#### What you have to do
When you reach the line containing "already 3, in", begin copying exactly, and keep going through the last line of the records below, copying nothing before it.

____ Source records

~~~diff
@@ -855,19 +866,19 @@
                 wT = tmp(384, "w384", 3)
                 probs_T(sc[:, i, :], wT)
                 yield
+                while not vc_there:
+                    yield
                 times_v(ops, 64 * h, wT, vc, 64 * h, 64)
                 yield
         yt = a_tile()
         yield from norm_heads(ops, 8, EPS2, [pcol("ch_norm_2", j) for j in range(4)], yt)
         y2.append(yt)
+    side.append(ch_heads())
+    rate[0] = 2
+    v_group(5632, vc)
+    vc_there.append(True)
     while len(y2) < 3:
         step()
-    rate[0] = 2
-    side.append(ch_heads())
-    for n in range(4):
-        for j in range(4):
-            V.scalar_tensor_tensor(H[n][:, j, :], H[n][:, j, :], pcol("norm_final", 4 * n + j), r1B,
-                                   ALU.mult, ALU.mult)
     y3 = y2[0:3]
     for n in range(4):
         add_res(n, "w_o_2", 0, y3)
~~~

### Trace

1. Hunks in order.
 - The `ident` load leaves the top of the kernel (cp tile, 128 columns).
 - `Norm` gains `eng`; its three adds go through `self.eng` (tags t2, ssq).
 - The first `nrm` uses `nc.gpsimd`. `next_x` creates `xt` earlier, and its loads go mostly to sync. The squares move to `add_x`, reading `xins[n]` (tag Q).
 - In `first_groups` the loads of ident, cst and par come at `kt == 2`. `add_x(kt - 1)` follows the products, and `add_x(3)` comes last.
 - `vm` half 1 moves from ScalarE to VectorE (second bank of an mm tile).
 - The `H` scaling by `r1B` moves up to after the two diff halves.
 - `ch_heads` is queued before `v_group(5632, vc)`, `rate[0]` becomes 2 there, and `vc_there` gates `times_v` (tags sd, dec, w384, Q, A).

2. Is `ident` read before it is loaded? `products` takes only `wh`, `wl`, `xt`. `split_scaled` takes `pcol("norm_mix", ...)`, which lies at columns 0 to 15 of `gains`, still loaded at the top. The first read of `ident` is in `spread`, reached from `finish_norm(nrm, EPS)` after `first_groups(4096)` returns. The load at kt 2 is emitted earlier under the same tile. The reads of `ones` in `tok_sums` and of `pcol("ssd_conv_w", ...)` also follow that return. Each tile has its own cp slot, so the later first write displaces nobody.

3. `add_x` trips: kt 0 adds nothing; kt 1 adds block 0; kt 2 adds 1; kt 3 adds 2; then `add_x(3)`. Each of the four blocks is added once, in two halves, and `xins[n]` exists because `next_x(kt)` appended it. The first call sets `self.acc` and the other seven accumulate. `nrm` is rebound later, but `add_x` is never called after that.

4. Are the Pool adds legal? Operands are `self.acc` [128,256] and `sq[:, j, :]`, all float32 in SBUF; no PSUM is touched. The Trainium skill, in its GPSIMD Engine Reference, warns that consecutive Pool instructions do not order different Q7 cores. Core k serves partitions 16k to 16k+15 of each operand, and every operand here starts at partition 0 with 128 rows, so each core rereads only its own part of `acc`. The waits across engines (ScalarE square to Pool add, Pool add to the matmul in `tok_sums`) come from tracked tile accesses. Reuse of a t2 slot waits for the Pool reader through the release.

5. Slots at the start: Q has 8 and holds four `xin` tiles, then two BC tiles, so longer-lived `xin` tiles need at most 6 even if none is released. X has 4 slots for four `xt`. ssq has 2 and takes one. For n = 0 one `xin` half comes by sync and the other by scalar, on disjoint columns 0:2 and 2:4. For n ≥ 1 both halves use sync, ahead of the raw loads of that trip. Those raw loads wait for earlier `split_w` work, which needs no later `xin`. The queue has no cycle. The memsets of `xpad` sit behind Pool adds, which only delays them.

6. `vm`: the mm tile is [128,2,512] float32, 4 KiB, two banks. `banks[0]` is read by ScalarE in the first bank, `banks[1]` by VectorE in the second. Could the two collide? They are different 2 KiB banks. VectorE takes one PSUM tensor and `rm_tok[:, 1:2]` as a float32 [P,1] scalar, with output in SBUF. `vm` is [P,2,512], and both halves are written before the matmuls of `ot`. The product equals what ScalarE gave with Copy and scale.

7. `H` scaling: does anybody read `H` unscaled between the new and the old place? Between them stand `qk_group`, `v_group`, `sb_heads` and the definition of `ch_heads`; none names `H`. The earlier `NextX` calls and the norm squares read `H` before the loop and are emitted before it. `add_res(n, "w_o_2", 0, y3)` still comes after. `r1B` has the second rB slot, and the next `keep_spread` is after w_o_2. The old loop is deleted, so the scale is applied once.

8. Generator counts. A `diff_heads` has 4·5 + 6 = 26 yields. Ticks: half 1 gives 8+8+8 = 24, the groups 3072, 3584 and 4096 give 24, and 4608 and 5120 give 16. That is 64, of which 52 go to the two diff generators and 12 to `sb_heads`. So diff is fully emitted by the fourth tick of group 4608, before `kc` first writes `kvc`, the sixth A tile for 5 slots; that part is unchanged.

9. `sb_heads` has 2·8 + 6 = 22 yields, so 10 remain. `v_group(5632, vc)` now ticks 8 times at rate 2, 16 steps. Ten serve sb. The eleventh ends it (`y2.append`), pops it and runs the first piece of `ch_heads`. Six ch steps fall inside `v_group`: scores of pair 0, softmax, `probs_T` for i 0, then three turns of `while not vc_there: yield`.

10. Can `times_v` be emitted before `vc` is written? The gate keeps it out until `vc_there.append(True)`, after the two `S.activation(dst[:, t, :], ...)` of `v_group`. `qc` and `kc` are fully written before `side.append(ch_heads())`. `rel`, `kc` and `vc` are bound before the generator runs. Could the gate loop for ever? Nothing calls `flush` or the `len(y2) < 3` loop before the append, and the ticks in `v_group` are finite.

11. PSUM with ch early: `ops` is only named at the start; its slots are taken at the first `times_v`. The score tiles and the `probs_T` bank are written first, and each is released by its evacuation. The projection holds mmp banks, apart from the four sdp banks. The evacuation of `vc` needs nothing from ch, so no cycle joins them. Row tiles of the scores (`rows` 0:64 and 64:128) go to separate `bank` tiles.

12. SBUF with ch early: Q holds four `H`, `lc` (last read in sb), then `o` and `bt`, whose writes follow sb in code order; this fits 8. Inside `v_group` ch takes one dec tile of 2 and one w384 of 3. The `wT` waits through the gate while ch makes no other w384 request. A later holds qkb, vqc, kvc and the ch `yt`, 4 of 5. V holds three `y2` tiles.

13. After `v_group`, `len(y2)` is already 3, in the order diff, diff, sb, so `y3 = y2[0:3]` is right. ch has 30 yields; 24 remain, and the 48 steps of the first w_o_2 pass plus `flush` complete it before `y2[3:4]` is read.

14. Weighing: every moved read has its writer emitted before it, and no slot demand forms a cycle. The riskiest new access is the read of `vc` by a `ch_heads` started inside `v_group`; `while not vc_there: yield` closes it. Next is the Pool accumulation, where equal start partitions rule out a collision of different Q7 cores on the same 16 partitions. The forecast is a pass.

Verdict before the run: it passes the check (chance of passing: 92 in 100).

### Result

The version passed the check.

________

#### Exercise result
13. After `v_group`, `len(y2)` is already 3, in the order diff, diff, sb, so `y3 = y2[0:3]` is right. ch has 30 yields; 24 remain, and the 48 steps of the first w_o_2 pass plus `flush` complete it before `y2[3:4]` is read.

14. Weighing: every moved read has its writer emitted before it, and no slot demand forms a cycle. The riskiest new access is the read of `vc` by a `ch_heads` started inside `v_group`; `while not vc_there: yield` closes it. Next is the Pool accumulation, where equal start partitions rule out a collision of different Q7 cores on the same 16 partitions. The forecast is a pass.

Verdict before the run: it passes the check (chance of passing: 92 in 100).

### Result

The version passed the check.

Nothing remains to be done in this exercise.